----- Provided entries -----
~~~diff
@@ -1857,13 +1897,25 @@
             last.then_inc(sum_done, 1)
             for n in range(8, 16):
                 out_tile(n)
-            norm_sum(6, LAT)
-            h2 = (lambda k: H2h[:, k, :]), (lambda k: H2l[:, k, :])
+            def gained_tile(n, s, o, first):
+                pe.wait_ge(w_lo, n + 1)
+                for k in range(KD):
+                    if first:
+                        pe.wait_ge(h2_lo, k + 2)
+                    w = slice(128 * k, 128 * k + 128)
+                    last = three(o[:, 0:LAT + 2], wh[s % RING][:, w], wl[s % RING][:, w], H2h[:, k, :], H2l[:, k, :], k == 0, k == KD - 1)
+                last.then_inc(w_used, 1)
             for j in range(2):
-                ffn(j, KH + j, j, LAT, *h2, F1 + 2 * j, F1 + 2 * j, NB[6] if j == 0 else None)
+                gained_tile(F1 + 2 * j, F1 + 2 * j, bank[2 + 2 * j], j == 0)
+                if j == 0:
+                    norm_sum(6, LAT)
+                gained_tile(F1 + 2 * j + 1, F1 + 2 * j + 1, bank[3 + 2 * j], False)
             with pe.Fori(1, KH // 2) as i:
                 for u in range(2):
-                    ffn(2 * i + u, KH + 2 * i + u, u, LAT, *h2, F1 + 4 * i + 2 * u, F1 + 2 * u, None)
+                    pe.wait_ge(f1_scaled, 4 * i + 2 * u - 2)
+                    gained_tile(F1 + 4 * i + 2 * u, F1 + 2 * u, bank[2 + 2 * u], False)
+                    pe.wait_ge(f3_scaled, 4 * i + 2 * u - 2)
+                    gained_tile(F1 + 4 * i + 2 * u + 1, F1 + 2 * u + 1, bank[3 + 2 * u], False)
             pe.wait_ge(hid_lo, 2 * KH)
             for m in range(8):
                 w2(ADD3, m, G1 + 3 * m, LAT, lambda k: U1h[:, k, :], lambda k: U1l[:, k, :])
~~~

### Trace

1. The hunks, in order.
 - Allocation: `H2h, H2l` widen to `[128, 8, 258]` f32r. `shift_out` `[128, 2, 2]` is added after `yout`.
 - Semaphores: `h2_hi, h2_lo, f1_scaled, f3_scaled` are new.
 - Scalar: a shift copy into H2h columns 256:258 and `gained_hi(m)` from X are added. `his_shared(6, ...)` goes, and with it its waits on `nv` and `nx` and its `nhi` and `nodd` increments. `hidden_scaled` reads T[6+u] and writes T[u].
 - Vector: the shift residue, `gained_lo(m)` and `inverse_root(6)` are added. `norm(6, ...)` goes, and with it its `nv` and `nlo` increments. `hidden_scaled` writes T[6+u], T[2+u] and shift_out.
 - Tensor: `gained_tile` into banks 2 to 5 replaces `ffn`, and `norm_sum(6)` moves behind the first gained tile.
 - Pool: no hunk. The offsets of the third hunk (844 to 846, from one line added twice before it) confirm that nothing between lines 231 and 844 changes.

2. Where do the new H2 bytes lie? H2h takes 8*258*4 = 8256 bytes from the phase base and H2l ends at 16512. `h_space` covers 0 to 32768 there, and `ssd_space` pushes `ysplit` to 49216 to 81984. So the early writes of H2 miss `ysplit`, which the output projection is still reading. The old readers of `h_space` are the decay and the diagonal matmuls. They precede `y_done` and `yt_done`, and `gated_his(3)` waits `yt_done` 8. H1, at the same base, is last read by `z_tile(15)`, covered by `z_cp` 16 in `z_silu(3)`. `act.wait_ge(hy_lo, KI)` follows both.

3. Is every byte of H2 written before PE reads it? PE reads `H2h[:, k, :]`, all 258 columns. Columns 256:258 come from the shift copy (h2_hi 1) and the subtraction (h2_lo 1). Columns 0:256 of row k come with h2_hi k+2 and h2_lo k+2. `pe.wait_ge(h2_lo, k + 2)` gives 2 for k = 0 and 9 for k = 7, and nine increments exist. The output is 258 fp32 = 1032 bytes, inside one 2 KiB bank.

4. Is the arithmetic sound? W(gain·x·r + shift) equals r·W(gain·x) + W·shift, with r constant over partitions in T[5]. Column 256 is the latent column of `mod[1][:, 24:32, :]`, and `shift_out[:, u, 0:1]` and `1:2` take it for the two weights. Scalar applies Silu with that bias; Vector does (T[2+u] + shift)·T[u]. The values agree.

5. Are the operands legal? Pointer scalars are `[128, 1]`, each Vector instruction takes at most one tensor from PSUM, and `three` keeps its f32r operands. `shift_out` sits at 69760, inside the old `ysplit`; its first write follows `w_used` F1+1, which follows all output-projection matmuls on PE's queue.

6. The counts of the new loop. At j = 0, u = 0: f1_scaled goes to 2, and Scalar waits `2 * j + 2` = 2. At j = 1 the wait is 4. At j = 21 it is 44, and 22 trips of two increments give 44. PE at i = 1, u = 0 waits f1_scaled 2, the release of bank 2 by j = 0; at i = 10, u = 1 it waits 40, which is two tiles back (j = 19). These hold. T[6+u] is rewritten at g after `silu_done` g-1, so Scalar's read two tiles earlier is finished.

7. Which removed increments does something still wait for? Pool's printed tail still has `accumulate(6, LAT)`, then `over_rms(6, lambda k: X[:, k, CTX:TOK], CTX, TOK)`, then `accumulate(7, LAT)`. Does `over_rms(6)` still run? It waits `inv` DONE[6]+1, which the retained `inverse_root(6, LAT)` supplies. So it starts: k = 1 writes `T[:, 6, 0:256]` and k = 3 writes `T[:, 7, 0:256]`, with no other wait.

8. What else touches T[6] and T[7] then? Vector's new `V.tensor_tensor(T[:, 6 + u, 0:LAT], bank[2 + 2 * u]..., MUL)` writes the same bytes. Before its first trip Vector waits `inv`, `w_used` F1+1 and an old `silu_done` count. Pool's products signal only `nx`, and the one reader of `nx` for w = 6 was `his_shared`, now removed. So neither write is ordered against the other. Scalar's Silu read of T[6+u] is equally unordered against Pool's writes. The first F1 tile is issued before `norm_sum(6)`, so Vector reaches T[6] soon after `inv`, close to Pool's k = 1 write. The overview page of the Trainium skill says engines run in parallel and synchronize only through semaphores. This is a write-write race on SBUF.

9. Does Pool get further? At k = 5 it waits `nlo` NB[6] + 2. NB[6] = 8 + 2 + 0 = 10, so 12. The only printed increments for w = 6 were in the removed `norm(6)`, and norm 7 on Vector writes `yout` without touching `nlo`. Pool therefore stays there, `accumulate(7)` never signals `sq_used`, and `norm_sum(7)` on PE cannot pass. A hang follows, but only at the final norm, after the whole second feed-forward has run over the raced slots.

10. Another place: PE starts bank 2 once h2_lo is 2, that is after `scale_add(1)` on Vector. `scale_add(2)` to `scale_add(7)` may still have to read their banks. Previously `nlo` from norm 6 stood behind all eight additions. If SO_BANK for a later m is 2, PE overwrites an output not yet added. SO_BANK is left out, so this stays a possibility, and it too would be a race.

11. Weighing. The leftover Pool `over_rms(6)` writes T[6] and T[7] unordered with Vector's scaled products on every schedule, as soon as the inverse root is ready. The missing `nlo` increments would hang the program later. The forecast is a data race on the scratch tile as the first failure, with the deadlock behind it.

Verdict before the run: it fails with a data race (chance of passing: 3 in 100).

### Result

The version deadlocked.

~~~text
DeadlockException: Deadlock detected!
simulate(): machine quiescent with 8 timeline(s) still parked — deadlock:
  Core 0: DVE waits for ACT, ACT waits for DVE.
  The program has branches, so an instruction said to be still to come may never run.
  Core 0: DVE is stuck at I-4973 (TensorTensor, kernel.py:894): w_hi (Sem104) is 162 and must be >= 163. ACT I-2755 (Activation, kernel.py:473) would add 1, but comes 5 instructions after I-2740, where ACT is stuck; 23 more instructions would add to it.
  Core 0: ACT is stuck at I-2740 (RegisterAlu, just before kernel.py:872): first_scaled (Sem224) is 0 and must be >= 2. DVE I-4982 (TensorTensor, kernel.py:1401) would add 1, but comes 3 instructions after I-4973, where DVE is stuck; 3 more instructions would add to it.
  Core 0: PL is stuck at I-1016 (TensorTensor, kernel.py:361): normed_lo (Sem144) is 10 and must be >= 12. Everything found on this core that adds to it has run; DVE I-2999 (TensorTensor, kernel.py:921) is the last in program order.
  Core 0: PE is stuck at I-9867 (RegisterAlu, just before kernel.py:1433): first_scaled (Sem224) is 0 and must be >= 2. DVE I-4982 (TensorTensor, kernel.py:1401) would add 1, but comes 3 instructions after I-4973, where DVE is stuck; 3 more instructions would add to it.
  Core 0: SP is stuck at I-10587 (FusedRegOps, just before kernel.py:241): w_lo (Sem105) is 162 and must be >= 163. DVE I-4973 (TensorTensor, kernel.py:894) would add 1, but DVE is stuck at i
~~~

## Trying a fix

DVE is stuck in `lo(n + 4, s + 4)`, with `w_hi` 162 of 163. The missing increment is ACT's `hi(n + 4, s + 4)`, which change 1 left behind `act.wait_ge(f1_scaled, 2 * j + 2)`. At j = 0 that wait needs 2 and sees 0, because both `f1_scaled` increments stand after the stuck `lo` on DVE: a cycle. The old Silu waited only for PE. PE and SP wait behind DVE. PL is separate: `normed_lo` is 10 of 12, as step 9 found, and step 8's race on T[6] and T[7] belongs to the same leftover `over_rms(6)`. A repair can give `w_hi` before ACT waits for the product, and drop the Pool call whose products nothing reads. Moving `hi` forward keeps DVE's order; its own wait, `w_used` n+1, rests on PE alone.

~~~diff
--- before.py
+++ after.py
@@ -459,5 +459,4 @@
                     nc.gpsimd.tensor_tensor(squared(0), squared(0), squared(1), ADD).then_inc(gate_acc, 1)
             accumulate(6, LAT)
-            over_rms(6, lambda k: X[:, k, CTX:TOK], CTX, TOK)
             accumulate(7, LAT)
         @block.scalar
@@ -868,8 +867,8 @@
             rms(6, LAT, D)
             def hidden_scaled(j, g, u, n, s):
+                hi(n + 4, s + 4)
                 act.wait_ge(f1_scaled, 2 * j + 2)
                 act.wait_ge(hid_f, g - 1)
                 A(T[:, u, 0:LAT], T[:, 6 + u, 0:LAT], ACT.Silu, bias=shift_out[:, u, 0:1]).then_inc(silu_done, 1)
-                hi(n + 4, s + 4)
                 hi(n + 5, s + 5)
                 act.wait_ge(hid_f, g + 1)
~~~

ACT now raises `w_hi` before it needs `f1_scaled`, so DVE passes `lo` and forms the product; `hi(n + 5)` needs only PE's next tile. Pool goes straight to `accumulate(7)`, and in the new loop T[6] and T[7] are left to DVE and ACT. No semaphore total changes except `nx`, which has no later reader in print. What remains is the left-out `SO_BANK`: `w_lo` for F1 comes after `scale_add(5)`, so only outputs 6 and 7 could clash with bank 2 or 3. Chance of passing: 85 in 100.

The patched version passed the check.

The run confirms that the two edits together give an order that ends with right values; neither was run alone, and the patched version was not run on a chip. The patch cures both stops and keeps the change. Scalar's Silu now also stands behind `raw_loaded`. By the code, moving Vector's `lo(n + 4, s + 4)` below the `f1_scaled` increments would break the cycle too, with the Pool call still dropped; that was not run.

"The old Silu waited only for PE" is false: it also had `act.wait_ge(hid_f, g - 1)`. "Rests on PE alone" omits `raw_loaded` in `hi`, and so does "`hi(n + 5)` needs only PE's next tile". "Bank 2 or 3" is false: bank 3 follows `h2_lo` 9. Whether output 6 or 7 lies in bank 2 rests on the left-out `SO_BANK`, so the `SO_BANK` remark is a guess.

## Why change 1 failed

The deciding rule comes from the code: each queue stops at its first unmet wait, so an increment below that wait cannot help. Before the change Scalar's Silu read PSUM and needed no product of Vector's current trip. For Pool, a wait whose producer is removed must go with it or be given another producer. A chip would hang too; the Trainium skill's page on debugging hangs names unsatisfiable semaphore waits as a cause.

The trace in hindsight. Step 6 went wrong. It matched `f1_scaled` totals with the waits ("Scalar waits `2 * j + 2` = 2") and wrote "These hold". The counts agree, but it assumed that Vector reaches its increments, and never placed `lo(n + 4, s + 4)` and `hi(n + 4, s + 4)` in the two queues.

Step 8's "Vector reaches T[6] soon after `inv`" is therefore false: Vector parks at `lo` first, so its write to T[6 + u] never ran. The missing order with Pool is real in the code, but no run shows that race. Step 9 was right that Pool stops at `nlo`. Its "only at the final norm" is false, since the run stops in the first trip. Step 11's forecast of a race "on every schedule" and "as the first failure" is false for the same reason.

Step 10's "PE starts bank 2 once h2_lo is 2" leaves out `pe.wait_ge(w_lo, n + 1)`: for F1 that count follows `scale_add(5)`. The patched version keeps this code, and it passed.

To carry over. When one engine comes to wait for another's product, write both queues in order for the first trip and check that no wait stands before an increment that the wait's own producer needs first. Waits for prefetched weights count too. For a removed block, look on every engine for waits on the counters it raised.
-----
- Task instructions:
From the entries above, print the lines beginning at the one with "- Scalar: a" and stopping after the one with "- Pool: no hunk.", exactly as written and with nothing else.

- Output:
 - Scalar: a shift copy into H2h columns 256:258 and `gained_hi(m)` from X are added. `his_shared(6, ...)` goes, and with it its waits on `nv` and `nx` and its `nhi` and `nodd` increments. `hidden_scaled` reads T[6+u] and writes T[u].
 - Vector: the shift residue, `gained_lo(m)` and `inverse_root(6)` are added. `norm(6, ...)` goes, and with it its `nv` and `nlo` increments. `hidden_scaled` writes T[6+u], T[2+u] and shift_out.
 - Tensor: `gained_tile` into banks 2 to 5 replaces `ffn`, and `norm_sum(6)` moves behind the first gained tile.
 - Pool: no hunk. The offsets of the third hunk (844 to 846, from one line added twice before it) confirm that nothing between lines 231 and 844 changes.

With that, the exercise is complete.